(Records from a dataset)

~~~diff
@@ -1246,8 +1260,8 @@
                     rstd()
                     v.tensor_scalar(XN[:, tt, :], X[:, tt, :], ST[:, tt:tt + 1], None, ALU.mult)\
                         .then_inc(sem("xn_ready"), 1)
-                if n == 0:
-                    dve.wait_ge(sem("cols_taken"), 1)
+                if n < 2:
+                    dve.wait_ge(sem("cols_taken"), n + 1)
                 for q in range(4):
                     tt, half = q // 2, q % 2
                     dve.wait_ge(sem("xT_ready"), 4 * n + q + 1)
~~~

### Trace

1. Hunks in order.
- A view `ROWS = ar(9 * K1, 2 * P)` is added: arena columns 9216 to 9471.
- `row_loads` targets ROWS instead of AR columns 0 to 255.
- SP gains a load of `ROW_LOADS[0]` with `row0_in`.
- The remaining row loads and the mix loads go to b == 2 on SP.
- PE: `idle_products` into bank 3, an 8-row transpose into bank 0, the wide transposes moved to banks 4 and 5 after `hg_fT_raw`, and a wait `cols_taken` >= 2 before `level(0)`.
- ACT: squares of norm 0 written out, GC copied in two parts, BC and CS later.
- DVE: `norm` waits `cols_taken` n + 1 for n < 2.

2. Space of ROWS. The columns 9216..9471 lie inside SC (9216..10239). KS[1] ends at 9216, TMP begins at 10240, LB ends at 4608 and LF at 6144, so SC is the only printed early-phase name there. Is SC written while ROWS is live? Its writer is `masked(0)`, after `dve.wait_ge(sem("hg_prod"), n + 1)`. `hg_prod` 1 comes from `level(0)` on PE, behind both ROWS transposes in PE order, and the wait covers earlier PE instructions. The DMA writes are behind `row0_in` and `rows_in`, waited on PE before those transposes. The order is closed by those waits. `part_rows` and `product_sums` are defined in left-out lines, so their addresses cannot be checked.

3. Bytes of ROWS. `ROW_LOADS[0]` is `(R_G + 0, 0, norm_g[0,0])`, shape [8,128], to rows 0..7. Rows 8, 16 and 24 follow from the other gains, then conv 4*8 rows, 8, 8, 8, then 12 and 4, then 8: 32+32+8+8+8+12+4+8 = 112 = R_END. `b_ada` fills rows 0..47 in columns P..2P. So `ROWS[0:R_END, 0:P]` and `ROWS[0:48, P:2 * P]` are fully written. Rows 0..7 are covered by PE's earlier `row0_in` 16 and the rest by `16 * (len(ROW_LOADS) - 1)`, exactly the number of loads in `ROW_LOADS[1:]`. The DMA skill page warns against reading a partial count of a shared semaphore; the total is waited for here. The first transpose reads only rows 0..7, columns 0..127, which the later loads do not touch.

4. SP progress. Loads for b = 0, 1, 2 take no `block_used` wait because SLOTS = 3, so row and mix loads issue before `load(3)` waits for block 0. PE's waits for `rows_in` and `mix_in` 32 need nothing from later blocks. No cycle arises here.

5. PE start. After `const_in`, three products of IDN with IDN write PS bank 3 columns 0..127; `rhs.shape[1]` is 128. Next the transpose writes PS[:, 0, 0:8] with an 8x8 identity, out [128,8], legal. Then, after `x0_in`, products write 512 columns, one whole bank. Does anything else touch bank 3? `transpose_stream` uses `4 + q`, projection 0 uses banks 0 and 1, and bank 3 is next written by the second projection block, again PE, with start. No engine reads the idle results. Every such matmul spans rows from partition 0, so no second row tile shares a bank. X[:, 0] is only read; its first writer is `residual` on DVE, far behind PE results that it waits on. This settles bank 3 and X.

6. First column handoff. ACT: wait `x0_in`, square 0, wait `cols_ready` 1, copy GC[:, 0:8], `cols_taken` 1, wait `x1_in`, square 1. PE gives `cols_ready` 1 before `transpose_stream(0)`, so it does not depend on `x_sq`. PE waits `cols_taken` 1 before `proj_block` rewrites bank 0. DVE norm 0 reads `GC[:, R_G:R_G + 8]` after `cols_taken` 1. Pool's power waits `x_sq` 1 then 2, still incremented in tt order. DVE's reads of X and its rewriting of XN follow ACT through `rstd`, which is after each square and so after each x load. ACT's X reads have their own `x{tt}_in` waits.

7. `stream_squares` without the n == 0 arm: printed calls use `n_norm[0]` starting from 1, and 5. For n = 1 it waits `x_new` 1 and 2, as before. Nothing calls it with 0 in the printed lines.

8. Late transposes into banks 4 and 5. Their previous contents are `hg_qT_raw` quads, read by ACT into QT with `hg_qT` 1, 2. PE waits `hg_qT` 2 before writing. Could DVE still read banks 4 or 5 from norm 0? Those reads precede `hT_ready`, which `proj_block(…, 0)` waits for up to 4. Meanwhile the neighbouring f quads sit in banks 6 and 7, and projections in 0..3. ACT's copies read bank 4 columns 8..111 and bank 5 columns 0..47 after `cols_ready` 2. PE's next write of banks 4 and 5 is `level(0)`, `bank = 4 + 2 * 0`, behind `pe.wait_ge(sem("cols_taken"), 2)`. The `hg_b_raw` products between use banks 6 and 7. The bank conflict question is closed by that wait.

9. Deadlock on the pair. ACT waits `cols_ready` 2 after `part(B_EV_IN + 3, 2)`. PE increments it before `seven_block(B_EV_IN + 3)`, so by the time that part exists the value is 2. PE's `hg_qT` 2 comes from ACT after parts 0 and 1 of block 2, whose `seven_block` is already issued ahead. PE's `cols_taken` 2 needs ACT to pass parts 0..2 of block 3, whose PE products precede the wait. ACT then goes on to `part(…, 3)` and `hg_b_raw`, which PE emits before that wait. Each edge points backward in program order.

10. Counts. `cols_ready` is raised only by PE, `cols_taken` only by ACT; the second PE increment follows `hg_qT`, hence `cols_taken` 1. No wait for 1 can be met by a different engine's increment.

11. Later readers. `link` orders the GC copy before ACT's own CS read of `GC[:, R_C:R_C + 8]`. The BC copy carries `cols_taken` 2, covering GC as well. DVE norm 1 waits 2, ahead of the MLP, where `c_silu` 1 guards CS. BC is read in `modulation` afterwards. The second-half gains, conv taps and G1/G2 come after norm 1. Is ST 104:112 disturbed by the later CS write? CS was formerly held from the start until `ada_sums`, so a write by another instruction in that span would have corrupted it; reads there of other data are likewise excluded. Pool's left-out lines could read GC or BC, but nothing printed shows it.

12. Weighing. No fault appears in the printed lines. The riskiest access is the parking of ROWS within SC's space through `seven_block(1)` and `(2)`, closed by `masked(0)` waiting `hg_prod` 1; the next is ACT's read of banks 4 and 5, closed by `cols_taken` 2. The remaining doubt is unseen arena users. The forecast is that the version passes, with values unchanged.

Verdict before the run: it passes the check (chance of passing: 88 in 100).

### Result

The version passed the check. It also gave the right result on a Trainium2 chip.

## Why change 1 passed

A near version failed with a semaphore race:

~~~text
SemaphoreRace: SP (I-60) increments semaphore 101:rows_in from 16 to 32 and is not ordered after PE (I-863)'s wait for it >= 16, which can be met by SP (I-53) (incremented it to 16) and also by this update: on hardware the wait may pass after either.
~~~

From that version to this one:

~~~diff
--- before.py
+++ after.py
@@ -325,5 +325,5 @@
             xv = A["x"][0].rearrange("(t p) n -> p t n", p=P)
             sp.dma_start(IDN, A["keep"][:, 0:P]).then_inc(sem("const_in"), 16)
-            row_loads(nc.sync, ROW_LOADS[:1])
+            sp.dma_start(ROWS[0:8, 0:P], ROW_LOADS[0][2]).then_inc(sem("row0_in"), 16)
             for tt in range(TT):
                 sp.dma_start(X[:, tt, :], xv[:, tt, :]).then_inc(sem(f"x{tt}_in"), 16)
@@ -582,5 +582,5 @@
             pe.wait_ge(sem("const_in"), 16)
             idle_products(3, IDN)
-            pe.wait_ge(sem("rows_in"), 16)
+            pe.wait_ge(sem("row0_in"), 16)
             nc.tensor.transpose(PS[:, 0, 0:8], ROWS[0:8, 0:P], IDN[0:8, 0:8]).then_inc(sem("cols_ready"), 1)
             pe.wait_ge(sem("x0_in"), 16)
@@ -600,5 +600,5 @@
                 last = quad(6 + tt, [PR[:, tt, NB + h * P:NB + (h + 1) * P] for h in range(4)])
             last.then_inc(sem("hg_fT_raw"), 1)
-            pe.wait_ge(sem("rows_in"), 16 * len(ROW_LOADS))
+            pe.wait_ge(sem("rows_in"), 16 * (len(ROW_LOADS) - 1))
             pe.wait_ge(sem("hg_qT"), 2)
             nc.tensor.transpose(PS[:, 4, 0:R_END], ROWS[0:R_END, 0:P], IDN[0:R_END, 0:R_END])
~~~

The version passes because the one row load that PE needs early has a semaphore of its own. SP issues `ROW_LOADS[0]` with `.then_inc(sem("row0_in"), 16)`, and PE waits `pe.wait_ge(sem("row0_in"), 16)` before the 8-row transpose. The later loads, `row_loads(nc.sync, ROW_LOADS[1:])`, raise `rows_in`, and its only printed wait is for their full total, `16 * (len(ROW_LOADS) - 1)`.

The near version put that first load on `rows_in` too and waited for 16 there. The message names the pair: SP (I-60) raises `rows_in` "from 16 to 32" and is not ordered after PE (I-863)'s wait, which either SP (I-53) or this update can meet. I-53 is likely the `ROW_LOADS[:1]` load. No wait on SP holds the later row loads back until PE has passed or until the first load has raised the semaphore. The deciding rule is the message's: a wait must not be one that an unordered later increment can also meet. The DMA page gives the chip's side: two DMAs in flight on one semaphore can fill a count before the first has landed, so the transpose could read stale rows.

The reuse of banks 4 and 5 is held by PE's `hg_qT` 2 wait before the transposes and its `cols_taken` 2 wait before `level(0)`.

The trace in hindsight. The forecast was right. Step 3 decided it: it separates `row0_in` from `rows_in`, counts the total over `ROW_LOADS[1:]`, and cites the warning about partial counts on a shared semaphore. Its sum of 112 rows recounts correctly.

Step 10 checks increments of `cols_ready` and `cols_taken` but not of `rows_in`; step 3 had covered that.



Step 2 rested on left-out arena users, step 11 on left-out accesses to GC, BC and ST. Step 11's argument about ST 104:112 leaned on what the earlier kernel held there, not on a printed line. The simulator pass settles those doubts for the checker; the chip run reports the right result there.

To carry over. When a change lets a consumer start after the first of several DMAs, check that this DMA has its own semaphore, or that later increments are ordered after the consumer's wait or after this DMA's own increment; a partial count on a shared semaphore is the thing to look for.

■ Aim of the exercise
Show every line above in which the word "remaining" occurs.

■ Solution for this problem
- The remaining row loads and the mix loads go to b == 2 on SP.
12. Weighing. No fault appears in the printed lines. The riskiest access is the parking of ROWS within SC's space through `seven_block(1)` and `(2)`, closed by `masked(0)` waiting `hg_prod` 1; the next is ACT's read of banks 4 and 5, closed by `cols_taken` 2. The remaining doubt is unseen arena users. The forecast is that the version passes, with values unchanged.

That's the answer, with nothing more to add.